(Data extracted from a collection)
++++++++++

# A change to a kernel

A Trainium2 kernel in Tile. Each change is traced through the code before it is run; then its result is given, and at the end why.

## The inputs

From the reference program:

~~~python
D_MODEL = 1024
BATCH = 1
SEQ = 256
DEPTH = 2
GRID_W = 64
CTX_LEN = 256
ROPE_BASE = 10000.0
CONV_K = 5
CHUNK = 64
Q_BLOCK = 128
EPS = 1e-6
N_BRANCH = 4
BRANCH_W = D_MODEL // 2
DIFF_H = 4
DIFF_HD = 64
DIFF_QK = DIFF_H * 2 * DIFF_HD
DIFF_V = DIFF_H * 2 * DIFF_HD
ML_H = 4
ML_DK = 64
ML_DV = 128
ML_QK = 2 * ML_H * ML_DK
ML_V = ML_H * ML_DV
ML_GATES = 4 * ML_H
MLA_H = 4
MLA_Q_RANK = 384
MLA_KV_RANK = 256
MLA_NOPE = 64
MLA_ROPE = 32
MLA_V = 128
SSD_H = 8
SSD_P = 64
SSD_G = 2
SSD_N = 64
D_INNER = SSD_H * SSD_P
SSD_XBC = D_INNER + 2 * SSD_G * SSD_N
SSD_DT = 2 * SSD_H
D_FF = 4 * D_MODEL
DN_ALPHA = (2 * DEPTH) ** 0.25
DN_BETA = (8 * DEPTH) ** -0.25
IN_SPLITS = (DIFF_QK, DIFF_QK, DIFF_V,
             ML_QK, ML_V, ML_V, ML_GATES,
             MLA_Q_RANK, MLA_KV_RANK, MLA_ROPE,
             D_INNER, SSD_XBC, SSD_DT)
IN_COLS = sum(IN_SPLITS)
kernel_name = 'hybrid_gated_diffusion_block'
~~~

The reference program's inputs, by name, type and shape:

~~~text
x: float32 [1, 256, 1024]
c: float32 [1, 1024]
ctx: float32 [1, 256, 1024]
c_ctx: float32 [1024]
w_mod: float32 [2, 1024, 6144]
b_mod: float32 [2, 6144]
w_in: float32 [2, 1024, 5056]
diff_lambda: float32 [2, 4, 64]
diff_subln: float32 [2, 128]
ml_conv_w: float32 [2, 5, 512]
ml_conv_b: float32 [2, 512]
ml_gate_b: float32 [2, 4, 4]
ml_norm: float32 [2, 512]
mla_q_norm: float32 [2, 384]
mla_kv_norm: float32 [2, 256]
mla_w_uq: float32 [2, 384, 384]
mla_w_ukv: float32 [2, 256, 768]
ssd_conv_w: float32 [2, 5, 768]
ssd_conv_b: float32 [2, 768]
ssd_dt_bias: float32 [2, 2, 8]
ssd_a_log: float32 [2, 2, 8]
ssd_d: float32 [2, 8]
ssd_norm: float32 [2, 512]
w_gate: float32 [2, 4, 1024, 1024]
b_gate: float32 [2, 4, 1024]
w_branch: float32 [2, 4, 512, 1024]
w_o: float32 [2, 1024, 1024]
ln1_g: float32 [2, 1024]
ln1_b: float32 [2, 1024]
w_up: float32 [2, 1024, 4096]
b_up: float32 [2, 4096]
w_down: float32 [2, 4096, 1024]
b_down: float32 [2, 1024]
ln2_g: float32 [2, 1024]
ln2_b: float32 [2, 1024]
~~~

++++++++++

> _Task instructions_
The records above are to be printed in full, exactly as they appear.

> _Result for this task_
# A change to a kernel

A Trainium2 kernel in Tile. Each change is traced through the code before it is run; then its result is given, and at the end why.

## The inputs

From the reference program:

~~~python
D_MODEL = 1024
BATCH = 1
SEQ = 256
DEPTH = 2
GRID_W = 64
CTX_LEN = 256
ROPE_BASE = 10000.0
CONV_K = 5
CHUNK = 64
Q_BLOCK = 128
EPS = 1e-6
N_BRANCH = 4
BRANCH_W = D_MODEL // 2
DIFF_H = 4
DIFF_HD = 64
DIFF_QK = DIFF_H * 2 * DIFF_HD
DIFF_V = DIFF_H * 2 * DIFF_HD
ML_H = 4
ML_DK = 64
ML_DV = 128
ML_QK = 2 * ML_H * ML_DK
ML_V = ML_H * ML_DV
ML_GATES = 4 * ML_H
MLA_H = 4
MLA_Q_RANK = 384
MLA_KV_RANK = 256
MLA_NOPE = 64
MLA_ROPE = 32
MLA_V = 128
SSD_H = 8
SSD_P = 64
SSD_G = 2
SSD_N = 64
D_INNER = SSD_H * SSD_P
SSD_XBC = D_INNER + 2 * SSD_G * SSD_N
SSD_DT = 2 * SSD_H
D_FF = 4 * D_MODEL
DN_ALPHA = (2 * DEPTH) ** 0.25
DN_BETA = (8 * DEPTH) ** -0.25
IN_SPLITS = (DIFF_QK, DIFF_QK, DIFF_V,
             ML_QK, ML_V, ML_V, ML_GATES,
             MLA_Q_RANK, MLA_KV_RANK, MLA_ROPE,
             D_INNER, SSD_XBC, SSD_DT)
IN_COLS = sum(IN_SPLITS)
kernel_name = 'hybrid_gated_diffusion_block'
~~~

The reference program's inputs, by name, type and shape:

~~~text
x: float32 [1, 256, 1024]
c: float32 [1, 1024]
ctx: float32 [1, 256, 1024]
c_ctx: float32 [1024]
w_mod: float32 [2, 1024, 6144]
b_mod: float32 [2, 6144]
w_in: float32 [2, 1024, 5056]
diff_lambda: float32 [2, 4, 64]
diff_subln: float32 [2, 128]
ml_conv_w: float32 [2, 5, 512]
ml_conv_b: float32 [2, 512]
ml_gate_b: float32 [2, 4, 4]
ml_norm: float32 [2, 512]
mla_q_norm: float32 [2, 384]
mla_kv_norm: float32 [2, 256]
mla_w_uq: float32 [2, 384, 384]
mla_w_ukv: float32 [2, 256, 768]
ssd_conv_w: float32 [2, 5, 768]
ssd_conv_b: float32 [2, 768]
ssd_dt_bias: float32 [2, 2, 8]
ssd_a_log: float32 [2, 2, 8]
ssd_d: float32 [2, 8]
ssd_norm: float32 [2, 512]
w_gate: float32 [2, 4, 1024, 1024]
b_gate: float32 [2, 4, 1024]
w_branch: float32 [2, 4, 512, 1024]
w_o: float32 [2, 1024, 1024]
ln1_g: float32 [2, 1024]
ln1_b: float32 [2, 1024]
w_up: float32 [2, 1024, 4096]
b_up: float32 [2, 4096]
w_down: float32 [2, 4096, 1024]
b_down: float32 [2, 1024]
ln2_g: float32 [2, 1024]
ln2_b: float32 [2, 1024]
~~~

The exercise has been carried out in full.